What this task involves
All of the listing should be transcribed exactly.

Information
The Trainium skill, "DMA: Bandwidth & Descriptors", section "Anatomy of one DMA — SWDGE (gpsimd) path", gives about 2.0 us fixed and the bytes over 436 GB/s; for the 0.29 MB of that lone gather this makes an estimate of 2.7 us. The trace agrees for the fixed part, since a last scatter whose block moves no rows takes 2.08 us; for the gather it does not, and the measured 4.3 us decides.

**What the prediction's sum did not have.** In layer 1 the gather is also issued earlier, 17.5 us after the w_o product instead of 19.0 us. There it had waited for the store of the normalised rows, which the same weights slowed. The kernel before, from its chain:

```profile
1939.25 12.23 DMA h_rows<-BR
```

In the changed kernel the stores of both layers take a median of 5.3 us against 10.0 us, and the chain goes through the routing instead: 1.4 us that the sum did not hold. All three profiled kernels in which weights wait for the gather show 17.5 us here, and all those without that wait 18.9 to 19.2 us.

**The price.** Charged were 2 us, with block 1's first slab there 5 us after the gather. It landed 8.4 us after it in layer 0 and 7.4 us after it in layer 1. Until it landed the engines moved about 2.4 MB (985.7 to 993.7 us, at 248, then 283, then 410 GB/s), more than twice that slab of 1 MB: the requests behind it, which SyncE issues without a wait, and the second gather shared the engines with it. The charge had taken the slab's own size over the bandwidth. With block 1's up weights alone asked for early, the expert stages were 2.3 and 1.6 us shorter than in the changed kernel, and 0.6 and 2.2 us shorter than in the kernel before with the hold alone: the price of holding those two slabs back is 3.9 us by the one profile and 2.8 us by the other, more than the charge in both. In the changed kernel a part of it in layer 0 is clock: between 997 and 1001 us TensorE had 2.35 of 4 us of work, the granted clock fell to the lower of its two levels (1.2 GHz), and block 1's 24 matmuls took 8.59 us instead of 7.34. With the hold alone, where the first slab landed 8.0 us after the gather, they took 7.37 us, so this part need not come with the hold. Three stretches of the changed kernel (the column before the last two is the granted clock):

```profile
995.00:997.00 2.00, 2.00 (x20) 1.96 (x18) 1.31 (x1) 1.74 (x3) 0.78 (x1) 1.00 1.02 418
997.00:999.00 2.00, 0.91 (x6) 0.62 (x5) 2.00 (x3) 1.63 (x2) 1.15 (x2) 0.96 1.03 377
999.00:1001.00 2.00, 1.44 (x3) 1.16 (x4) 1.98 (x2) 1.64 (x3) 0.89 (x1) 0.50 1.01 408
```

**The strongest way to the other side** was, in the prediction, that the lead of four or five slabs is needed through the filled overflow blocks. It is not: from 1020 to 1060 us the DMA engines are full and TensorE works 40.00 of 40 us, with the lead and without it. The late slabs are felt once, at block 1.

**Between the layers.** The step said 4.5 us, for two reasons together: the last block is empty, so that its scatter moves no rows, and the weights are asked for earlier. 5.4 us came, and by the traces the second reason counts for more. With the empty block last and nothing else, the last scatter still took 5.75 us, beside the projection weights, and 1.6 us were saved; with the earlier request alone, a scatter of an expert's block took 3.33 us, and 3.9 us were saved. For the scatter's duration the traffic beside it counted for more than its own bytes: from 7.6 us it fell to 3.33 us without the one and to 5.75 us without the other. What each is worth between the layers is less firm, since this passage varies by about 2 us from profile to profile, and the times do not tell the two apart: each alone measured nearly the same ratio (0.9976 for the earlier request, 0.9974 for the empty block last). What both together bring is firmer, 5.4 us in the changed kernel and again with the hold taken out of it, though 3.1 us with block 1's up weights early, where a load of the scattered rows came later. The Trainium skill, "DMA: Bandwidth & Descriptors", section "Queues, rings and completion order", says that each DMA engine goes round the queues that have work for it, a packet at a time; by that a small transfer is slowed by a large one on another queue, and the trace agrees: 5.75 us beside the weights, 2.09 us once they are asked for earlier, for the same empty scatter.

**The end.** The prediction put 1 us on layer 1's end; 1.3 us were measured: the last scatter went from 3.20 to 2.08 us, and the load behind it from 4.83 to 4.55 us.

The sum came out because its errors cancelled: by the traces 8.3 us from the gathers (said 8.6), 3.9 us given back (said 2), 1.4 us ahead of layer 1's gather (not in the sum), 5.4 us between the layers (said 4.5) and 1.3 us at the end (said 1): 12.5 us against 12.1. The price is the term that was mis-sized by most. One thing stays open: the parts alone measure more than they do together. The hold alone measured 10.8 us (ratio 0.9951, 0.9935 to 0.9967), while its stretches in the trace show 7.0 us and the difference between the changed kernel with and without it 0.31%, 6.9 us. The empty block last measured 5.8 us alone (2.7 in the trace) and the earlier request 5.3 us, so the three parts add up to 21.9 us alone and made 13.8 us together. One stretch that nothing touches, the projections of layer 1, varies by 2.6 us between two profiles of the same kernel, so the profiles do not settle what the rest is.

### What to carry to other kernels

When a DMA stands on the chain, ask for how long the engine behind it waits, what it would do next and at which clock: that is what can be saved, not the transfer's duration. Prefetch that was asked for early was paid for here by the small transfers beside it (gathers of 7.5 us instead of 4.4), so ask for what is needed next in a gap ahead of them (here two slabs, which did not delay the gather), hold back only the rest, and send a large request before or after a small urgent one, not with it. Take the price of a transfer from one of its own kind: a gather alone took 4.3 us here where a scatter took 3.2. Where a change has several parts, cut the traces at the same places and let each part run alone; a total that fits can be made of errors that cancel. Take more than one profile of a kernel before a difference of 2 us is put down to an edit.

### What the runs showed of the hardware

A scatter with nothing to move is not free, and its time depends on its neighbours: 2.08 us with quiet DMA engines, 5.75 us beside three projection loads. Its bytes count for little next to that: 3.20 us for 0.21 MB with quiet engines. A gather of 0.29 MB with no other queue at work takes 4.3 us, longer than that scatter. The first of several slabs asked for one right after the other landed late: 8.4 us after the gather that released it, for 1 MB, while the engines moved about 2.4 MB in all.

Response area
The Trainium skill, "DMA: Bandwidth & Descriptors", section "Anatomy of one DMA — SWDGE (gpsimd) path", gives about 2.0 us fixed and the bytes over 436 GB/s; for the 0.29 MB of that lone gather this makes an estimate of 2.7 us. The trace agrees for the fixed part, since a last scatter whose block moves no rows takes 2.08 us; for the gather it does not, and the measured 4.3 us decides.

**What the prediction's sum did not have.** In layer 1 the gather is also issued earlier, 17.5 us after the w_o product instead of 19.0 us. There it had waited for the store of the normalised rows, which the same weights slowed. The kernel before, from its chain:

```profile
1939.25 12.23 DMA h_rows<-BR
```

In the changed kernel the stores of both layers take a median of 5.3 us against 10.0 us, and the chain goes through the routing instead: 1.4 us that the sum did not hold. All three profiled kernels in which weights wait for the gather show 17.5 us here, and all those without that wait 18.9 to 19.2 us.

**The price.** Charged were 2 us, with block 1's first slab there 5 us after the gather. It landed 8.4 us after it in layer 0 and 7.4 us after it in layer 1. Until it landed the engines moved about 2.4 MB (985.7 to 993.7 us, at 248, then 283, then 410 GB/s), more than twice that slab of 1 MB: the requests behind it, which SyncE issues without a wait, and the second gather shared the engines with it. The charge had taken the slab's own size over the bandwidth. With block 1's up weights alone asked for early, the expert stages were 2.3 and 1.6 us shorter than in the changed kernel, and 0.6 and 2.2 us shorter than in the kernel before with the hold alone: the price of holding those two slabs back is 3.9 us by the one profile and 2.8 us by the other, more than the charge in both. In the changed kernel a part of it in layer 0 is clock: between 997 and 1001 us TensorE had 2.35 of 4 us of work, the granted clock fell to the lower of its two levels (1.2 GHz), and block 1's 24 matmuls took 8.59 us instead of 7.34. With the hold alone, where the first slab landed 8.0 us after the gather, they took 7.37 us, so this part need not come with the hold. Three stretches of the changed kernel (the column before the last two is the granted clock):

```profile
995.00:997.00 2.00, 2.00 (x20) 1.96 (x18) 1.31 (x1) 1.74 (x3) 0.78 (x1) 1.00 1.02 418
997.00:999.00 2.00, 0.91 (x6) 0.62 (x5) 2.00 (x3) 1.63 (x2) 1.15 (x2) 0.96 1.03 377
999.00:1001.00 2.00, 1.44 (x3) 1.16 (x4) 1.98 (x2) 1.64 (x3) 0.89 (x1) 0.50 1.01 408
```

**The strongest way to the other side** was, in the prediction, that the lead of four or five slabs is needed through the filled overflow blocks. It is not: from 1020 to 1060 us the DMA engines are full and TensorE works 40.00 of 40 us, with the lead and without it. The late slabs are felt once, at block 1.

**Between the layers.** The step said 4.5 us, for two reasons together: the last block is empty, so that its scatter moves no rows, and the weights are asked for earlier. 5.4 us came, and by the traces the second reason counts for more. With the empty block last and nothing else, the last scatter still took 5.75 us, beside the projection weights, and 1.6 us were saved; with the earlier request alone, a scatter of an expert's block took 3.33 us, and 3.9 us were saved. For the scatter's duration the traffic beside it counted for more than its own bytes: from 7.6 us it fell to 3.33 us without the one and to 5.75 us without the other. What each is worth between the layers is less firm, since this passage varies by about 2 us from profile to profile, and the times do not tell the two apart: each alone measured nearly the same ratio (0.9976 for the earlier request, 0.9974 for the empty block last). What both together bring is firmer, 5.4 us in the changed kernel and again with the hold taken out of it, though 3.1 us with block 1's up weights early, where a load of the scattered rows came later. The Trainium skill, "DMA: Bandwidth & Descriptors", section "Queues, rings and completion order", says that each DMA engine goes round the queues that have work for it, a packet at a time; by that a small transfer is slowed by a large one on another queue, and the trace agrees: 5.75 us beside the weights, 2.09 us once they are asked for earlier, for the same empty scatter.

**The end.** The prediction put 1 us on layer 1's end; 1.3 us were measured: the last scatter went from 3.20 to 2.08 us, and the load behind it from 4.83 to 4.55 us.

The sum came out because its errors cancelled: by the traces 8.3 us from the gathers (said 8.6), 3.9 us given back (said 2), 1.4 us ahead of layer 1's gather (not in the sum), 5.4 us between the layers (said 4.5) and 1.3 us at the end (said 1): 12.5 us against 12.1. The price is the term that was mis-sized by most. One thing stays open: the parts alone measure more than they do together. The hold alone measured 10.8 us (ratio 0.9951, 0.9935 to 0.9967), while its stretches in the trace show 7.0 us and the difference between the changed kernel with and without it 0.31%, 6.9 us. The empty block last measured 5.8 us alone (2.7 in the trace) and the earlier request 5.3 us, so the three parts add up to 21.9 us alone and made 13.8 us together. One stretch that nothing touches, the projections of layer 1, varies by 2.6 us between two profiles of the same kernel, so the profiles do not settle what the rest is.

### What to carry to other kernels

When a DMA stands on the chain, ask for how long the engine behind it waits, what it would do next and at which clock: that is what can be saved, not the transfer's duration. Prefetch that was asked for early was paid for here by the small transfers beside it (gathers of 7.5 us instead of 4.4), so ask for what is needed next in a gap ahead of them (here two slabs, which did not delay the gather), hold back only the rest, and send a large request before or after a small urgent one, not with it. Take the price of a transfer from one of its own kind: a gather alone took 4.3 us here where a scatter took 3.2. Where a change has several parts, cut the traces at the same places and let each part run alone; a total that fits can be made of errors that cancel. Take more than one profile of a kernel before a difference of 2 us is put down to an edit.

### What the runs showed of the hardware

A scatter with nothing to move is not free, and its time depends on its neighbours: 2.08 us with quiet DMA engines, 5.75 us beside three projection loads. Its bytes count for little next to that: 3.20 us for 0.21 MB with quiet engines. A gather of 0.29 MB with no other queue at work takes 4.3 us, longer than that scatter. The first of several slabs asked for one right after the other landed late: 8.4 us after the gather that released it, for 1 MB, while the engines moved about 2.4 MB in all.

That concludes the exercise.